Without omitting anything, write out the listing below precisely.

** Opening AVAILABLE DATA block **

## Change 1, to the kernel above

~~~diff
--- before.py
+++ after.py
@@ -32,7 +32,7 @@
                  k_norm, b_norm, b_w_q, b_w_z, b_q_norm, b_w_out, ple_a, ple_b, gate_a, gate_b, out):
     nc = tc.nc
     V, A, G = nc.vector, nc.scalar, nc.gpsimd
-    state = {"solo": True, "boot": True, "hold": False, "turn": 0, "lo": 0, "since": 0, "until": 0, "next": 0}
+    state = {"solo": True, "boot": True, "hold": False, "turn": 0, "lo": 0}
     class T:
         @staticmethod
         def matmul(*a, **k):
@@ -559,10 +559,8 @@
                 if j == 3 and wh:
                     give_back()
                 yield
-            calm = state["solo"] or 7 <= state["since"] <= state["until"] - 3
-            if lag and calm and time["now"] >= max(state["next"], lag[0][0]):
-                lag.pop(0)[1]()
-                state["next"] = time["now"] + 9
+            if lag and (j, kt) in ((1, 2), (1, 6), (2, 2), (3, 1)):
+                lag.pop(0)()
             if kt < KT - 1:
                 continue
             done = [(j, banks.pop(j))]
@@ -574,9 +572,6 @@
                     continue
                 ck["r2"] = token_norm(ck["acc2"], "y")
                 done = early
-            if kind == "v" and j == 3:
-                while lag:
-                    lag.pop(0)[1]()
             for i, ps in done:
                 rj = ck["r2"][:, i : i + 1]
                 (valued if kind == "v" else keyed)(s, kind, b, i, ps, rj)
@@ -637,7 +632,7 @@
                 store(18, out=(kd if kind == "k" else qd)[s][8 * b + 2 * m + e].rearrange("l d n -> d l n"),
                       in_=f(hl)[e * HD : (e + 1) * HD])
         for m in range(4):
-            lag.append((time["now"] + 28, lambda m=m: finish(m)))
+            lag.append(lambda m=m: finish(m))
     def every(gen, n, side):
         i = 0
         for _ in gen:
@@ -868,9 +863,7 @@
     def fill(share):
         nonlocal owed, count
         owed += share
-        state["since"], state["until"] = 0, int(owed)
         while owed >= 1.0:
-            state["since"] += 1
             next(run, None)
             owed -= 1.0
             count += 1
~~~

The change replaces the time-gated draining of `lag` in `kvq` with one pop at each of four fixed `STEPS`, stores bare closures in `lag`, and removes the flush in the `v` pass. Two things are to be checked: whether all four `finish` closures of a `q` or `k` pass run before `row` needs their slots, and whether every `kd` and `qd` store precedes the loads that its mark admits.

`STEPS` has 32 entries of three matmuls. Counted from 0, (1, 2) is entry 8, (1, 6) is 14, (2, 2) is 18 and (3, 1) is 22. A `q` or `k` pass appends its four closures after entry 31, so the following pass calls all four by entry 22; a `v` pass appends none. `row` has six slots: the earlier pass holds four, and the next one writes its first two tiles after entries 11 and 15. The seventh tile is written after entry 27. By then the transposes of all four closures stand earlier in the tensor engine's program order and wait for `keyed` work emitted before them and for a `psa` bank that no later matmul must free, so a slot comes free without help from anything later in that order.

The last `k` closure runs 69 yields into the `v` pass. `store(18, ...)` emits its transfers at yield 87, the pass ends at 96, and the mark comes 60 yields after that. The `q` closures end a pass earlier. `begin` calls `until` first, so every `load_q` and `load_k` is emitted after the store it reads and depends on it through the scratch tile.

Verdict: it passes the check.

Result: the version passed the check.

** Closing AVAILABLE DATA block **

* REPLY TO THE EXERCISE:
## Change 1, to the kernel above

~~~diff
--- before.py
+++ after.py
@@ -32,7 +32,7 @@
                  k_norm, b_norm, b_w_q, b_w_z, b_q_norm, b_w_out, ple_a, ple_b, gate_a, gate_b, out):
     nc = tc.nc
     V, A, G = nc.vector, nc.scalar, nc.gpsimd
-    state = {"solo": True, "boot": True, "hold": False, "turn": 0, "lo": 0, "since": 0, "until": 0, "next": 0}
+    state = {"solo": True, "boot": True, "hold": False, "turn": 0, "lo": 0}
     class T:
         @staticmethod
         def matmul(*a, **k):
@@ -559,10 +559,8 @@
                 if j == 3 and wh:
                     give_back()
                 yield
-            calm = state["solo"] or 7 <= state["since"] <= state["until"] - 3
-            if lag and calm and time["now"] >= max(state["next"], lag[0][0]):
-                lag.pop(0)[1]()
-                state["next"] = time["now"] + 9
+            if lag and (j, kt) in ((1, 2), (1, 6), (2, 2), (3, 1)):
+                lag.pop(0)()
             if kt < KT - 1:
                 continue
             done = [(j, banks.pop(j))]
@@ -574,9 +572,6 @@
                     continue
                 ck["r2"] = token_norm(ck["acc2"], "y")
                 done = early
-            if kind == "v" and j == 3:
-                while lag:
-                    lag.pop(0)[1]()
             for i, ps in done:
                 rj = ck["r2"][:, i : i + 1]
                 (valued if kind == "v" else keyed)(s, kind, b, i, ps, rj)
@@ -637,7 +632,7 @@
                 store(18, out=(kd if kind == "k" else qd)[s][8 * b + 2 * m + e].rearrange("l d n -> d l n"),
                       in_=f(hl)[e * HD : (e + 1) * HD])
         for m in range(4):
-            lag.append((time["now"] + 28, lambda m=m: finish(m)))
+            lag.append(lambda m=m: finish(m))
     def every(gen, n, side):
         i = 0
         for _ in gen:
@@ -868,9 +863,7 @@
     def fill(share):
         nonlocal owed, count
         owed += share
-        state["since"], state["until"] = 0, int(owed)
         while owed >= 1.0:
-            state["since"] += 1
             next(run, None)
             owed -= 1.0
             count += 1
~~~

The change replaces the time-gated draining of `lag` in `kvq` with one pop at each of four fixed `STEPS`, stores bare closures in `lag`, and removes the flush in the `v` pass. Two things are to be checked: whether all four `finish` closures of a `q` or `k` pass run before `row` needs their slots, and whether every `kd` and `qd` store precedes the loads that its mark admits.

`STEPS` has 32 entries of three matmuls. Counted from 0, (1, 2) is entry 8, (1, 6) is 14, (2, 2) is 18 and (3, 1) is 22. A `q` or `k` pass appends its four closures after entry 31, so the following pass calls all four by entry 22; a `v` pass appends none. `row` has six slots: the earlier pass holds four, and the next one writes its first two tiles after entries 11 and 15. The seventh tile is written after entry 27. By then the transposes of all four closures stand earlier in the tensor engine's program order and wait for `keyed` work emitted before them and for a `psa` bank that no later matmul must free, so a slot comes free without help from anything later in that order.

The last `k` closure runs 69 yields into the `v` pass. `store(18, ...)` emits its transfers at yield 87, the pass ends at 96, and the mark comes 60 yields after that. The `q` closures end a pass earlier. `begin` calls `until` first, so every `load_q` and `load_k` is emitted after the store it reads and depends on it through the scratch tile.

Verdict: it passes the check.

Result: the version passed the check.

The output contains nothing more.